### Records for this task
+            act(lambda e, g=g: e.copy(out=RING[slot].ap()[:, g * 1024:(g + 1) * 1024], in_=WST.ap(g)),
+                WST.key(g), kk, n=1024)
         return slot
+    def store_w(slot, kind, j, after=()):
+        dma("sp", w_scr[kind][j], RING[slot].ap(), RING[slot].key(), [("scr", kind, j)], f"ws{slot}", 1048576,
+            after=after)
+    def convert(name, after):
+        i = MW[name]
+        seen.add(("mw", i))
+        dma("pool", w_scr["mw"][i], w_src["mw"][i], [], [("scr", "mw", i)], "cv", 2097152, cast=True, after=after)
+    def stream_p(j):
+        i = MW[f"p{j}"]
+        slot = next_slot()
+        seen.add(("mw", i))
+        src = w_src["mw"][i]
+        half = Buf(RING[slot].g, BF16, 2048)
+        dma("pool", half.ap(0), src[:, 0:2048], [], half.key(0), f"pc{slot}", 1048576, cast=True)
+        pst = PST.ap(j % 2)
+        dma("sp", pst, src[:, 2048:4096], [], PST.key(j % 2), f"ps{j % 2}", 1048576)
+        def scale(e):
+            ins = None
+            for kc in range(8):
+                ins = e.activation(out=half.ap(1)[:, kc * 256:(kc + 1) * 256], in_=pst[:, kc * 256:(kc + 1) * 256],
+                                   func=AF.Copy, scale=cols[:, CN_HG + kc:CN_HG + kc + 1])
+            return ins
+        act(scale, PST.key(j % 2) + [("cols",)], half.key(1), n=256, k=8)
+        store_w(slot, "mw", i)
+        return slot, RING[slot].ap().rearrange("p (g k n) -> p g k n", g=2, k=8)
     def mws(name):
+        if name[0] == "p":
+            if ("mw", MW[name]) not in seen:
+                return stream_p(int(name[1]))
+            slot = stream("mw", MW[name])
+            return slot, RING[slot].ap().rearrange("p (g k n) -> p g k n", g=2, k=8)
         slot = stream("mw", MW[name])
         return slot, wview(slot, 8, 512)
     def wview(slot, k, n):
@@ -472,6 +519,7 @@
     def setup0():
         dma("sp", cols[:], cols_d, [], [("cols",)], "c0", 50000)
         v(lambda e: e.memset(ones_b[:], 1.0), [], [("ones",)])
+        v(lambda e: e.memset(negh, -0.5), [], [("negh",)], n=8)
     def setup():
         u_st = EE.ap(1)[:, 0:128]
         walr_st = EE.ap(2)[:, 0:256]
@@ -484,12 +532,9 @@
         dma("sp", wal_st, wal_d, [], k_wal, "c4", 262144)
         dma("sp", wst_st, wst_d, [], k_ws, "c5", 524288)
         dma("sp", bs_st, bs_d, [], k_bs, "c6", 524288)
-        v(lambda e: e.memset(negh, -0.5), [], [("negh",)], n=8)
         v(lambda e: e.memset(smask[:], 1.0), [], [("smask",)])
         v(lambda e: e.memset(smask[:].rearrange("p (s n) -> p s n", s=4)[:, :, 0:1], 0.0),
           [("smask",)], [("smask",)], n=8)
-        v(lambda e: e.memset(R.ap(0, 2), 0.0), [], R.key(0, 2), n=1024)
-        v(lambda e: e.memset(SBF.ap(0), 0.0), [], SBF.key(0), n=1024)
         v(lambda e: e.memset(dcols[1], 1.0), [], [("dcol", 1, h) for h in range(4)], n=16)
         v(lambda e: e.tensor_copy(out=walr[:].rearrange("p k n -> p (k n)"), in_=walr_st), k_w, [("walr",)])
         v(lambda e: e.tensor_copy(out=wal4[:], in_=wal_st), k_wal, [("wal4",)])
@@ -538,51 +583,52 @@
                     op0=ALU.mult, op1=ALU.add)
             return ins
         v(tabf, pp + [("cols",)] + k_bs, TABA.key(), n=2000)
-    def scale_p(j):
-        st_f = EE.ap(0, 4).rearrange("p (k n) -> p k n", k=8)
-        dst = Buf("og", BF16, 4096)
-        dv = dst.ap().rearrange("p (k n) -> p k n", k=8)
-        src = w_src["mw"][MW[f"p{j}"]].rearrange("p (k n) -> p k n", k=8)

### Prompt
Print the records once more, exactly as written.

### Exercise result
+            act(lambda e, g=g: e.copy(out=RING[slot].ap()[:, g * 1024:(g + 1) * 1024], in_=WST.ap(g)),
+                WST.key(g), kk, n=1024)
         return slot
+    def store_w(slot, kind, j, after=()):
+        dma("sp", w_scr[kind][j], RING[slot].ap(), RING[slot].key(), [("scr", kind, j)], f"ws{slot}", 1048576,
+            after=after)
+    def convert(name, after):
+        i = MW[name]
+        seen.add(("mw", i))
+        dma("pool", w_scr["mw"][i], w_src["mw"][i], [], [("scr", "mw", i)], "cv", 2097152, cast=True, after=after)
+    def stream_p(j):
+        i = MW[f"p{j}"]
+        slot = next_slot()
+        seen.add(("mw", i))
+        src = w_src["mw"][i]
+        half = Buf(RING[slot].g, BF16, 2048)
+        dma("pool", half.ap(0), src[:, 0:2048], [], half.key(0), f"pc{slot}", 1048576, cast=True)
+        pst = PST.ap(j % 2)
+        dma("sp", pst, src[:, 2048:4096], [], PST.key(j % 2), f"ps{j % 2}", 1048576)
+        def scale(e):
+            ins = None
+            for kc in range(8):
+                ins = e.activation(out=half.ap(1)[:, kc * 256:(kc + 1) * 256], in_=pst[:, kc * 256:(kc + 1) * 256],
+                                   func=AF.Copy, scale=cols[:, CN_HG + kc:CN_HG + kc + 1])
+            return ins
+        act(scale, PST.key(j % 2) + [("cols",)], half.key(1), n=256, k=8)
+        store_w(slot, "mw", i)
+        return slot, RING[slot].ap().rearrange("p (g k n) -> p g k n", g=2, k=8)
     def mws(name):
+        if name[0] == "p":
+            if ("mw", MW[name]) not in seen:
+                return stream_p(int(name[1]))
+            slot = stream("mw", MW[name])
+            return slot, RING[slot].ap().rearrange("p (g k n) -> p g k n", g=2, k=8)
         slot = stream("mw", MW[name])
         return slot, wview(slot, 8, 512)
     def wview(slot, k, n):
@@ -472,6 +519,7 @@
     def setup0():
         dma("sp", cols[:], cols_d, [], [("cols",)], "c0", 50000)
         v(lambda e: e.memset(ones_b[:], 1.0), [], [("ones",)])
+        v(lambda e: e.memset(negh, -0.5), [], [("negh",)], n=8)
     def setup():
         u_st = EE.ap(1)[:, 0:128]
         walr_st = EE.ap(2)[:, 0:256]
@@ -484,12 +532,9 @@
         dma("sp", wal_st, wal_d, [], k_wal, "c4", 262144)
         dma("sp", wst_st, wst_d, [], k_ws, "c5", 524288)
         dma("sp", bs_st, bs_d, [], k_bs, "c6", 524288)
-        v(lambda e: e.memset(negh, -0.5), [], [("negh",)], n=8)
         v(lambda e: e.memset(smask[:], 1.0), [], [("smask",)])
         v(lambda e: e.memset(smask[:].rearrange("p (s n) -> p s n", s=4)[:, :, 0:1], 0.0),
           [("smask",)], [("smask",)], n=8)
-        v(lambda e: e.memset(R.ap(0, 2), 0.0), [], R.key(0, 2), n=1024)
-        v(lambda e: e.memset(SBF.ap(0), 0.0), [], SBF.key(0), n=1024)
         v(lambda e: e.memset(dcols[1], 1.0), [], [("dcol", 1, h) for h in range(4)], n=16)
         v(lambda e: e.tensor_copy(out=walr[:].rearrange("p k n -> p (k n)"), in_=walr_st), k_w, [("walr",)])
         v(lambda e: e.tensor_copy(out=wal4[:], in_=wal_st), k_wal, [("wal4",)])
@@ -538,51 +583,52 @@
                     op0=ALU.mult, op1=ALU.add)
             return ins
         v(tabf, pp + [("cols",)] + k_bs, TABA.key(), n=2000)
-    def scale_p(j):
-        st_f = EE.ap(0, 4).rearrange("p (k n) -> p k n", k=8)
-        dst = Buf("og", BF16, 4096)
-        dv = dst.ap().rearrange("p (k n) -> p k n", k=8)
-        src = w_src["mw"][MW[f"p{j}"]].rearrange("p (k n) -> p k n", k=8)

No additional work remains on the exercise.